= REQUIRED ACTION =
What you return must be an exact copy of the lines in the listing below between the line holding "ATTN_HEAD_DIM = 64" and the line holding "D_MODEL, d_hgrn_in), D_MODEL", inclusive, and nothing more.

= TASK INPUT =

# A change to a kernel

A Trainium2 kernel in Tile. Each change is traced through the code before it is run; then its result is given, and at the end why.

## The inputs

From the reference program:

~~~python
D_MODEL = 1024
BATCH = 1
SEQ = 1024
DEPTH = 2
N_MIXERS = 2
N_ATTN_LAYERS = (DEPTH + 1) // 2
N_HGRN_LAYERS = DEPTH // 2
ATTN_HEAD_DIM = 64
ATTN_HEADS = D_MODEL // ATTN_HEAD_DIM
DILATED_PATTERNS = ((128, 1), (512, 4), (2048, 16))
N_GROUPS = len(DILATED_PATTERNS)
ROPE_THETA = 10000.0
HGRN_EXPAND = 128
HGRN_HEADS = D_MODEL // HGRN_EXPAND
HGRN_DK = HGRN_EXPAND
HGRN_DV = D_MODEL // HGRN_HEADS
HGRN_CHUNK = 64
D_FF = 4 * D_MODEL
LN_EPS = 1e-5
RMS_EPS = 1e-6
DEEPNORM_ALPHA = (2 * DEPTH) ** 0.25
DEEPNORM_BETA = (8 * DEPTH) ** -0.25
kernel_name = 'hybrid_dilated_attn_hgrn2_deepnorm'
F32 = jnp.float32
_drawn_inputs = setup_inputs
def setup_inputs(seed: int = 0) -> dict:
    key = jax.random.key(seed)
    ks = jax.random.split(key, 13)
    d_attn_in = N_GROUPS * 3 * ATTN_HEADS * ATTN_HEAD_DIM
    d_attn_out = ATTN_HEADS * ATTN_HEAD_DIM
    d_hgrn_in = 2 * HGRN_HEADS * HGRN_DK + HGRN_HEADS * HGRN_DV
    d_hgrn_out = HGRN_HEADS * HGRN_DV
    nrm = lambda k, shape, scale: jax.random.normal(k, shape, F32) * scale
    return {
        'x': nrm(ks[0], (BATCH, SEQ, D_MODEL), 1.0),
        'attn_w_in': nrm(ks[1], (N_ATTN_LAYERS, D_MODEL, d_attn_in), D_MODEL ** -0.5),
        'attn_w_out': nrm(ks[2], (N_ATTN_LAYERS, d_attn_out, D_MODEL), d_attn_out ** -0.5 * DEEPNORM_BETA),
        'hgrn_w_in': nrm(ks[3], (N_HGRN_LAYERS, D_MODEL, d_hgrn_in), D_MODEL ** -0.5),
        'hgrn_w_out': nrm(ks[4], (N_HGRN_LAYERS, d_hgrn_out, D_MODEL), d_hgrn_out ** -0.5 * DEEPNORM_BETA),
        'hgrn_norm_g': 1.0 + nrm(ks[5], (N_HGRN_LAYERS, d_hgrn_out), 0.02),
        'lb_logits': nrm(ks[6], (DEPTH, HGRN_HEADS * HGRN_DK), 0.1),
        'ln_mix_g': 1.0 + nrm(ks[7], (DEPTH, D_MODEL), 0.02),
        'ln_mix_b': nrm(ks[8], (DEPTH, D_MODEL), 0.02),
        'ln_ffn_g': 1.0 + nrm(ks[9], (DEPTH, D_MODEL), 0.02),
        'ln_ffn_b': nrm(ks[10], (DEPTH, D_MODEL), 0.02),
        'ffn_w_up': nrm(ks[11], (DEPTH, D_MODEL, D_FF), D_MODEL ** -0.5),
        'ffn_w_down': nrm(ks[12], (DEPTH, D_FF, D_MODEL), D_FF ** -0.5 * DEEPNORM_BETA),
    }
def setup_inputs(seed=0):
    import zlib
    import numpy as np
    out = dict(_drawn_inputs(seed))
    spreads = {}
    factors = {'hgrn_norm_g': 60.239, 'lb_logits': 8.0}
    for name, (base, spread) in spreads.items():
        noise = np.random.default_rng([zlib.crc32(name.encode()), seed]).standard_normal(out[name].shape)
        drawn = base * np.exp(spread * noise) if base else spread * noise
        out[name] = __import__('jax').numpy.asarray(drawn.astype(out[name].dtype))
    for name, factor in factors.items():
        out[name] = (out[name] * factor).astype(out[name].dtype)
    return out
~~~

= TASK OUTPUT =
ATTN_HEAD_DIM = 64
ATTN_HEADS = D_MODEL // ATTN_HEAD_DIM
DILATED_PATTERNS = ((128, 1), (512, 4), (2048, 16))
N_GROUPS = len(DILATED_PATTERNS)
ROPE_THETA = 10000.0
HGRN_EXPAND = 128
HGRN_HEADS = D_MODEL // HGRN_EXPAND
HGRN_DK = HGRN_EXPAND
HGRN_DV = D_MODEL // HGRN_HEADS
HGRN_CHUNK = 64
D_FF = 4 * D_MODEL
LN_EPS = 1e-5
RMS_EPS = 1e-6
DEEPNORM_ALPHA = (2 * DEPTH) ** 0.25
DEEPNORM_BETA = (8 * DEPTH) ** -0.25
kernel_name = 'hybrid_dilated_attn_hgrn2_deepnorm'
F32 = jnp.float32
_drawn_inputs = setup_inputs
def setup_inputs(seed: int = 0) -> dict:
    key = jax.random.key(seed)
    ks = jax.random.split(key, 13)
    d_attn_in = N_GROUPS * 3 * ATTN_HEADS * ATTN_HEAD_DIM
    d_attn_out = ATTN_HEADS * ATTN_HEAD_DIM
    d_hgrn_in = 2 * HGRN_HEADS * HGRN_DK + HGRN_HEADS * HGRN_DV
    d_hgrn_out = HGRN_HEADS * HGRN_DV
    nrm = lambda k, shape, scale: jax.random.normal(k, shape, F32) * scale
    return {
        'x': nrm(ks[0], (BATCH, SEQ, D_MODEL), 1.0),
        'attn_w_in': nrm(ks[1], (N_ATTN_LAYERS, D_MODEL, d_attn_in), D_MODEL ** -0.5),
        'attn_w_out': nrm(ks[2], (N_ATTN_LAYERS, d_attn_out, D_MODEL), d_attn_out ** -0.5 * DEEPNORM_BETA),
        'hgrn_w_in': nrm(ks[3], (N_HGRN_LAYERS, D_MODEL, d_hgrn_in), D_MODEL ** -0.5),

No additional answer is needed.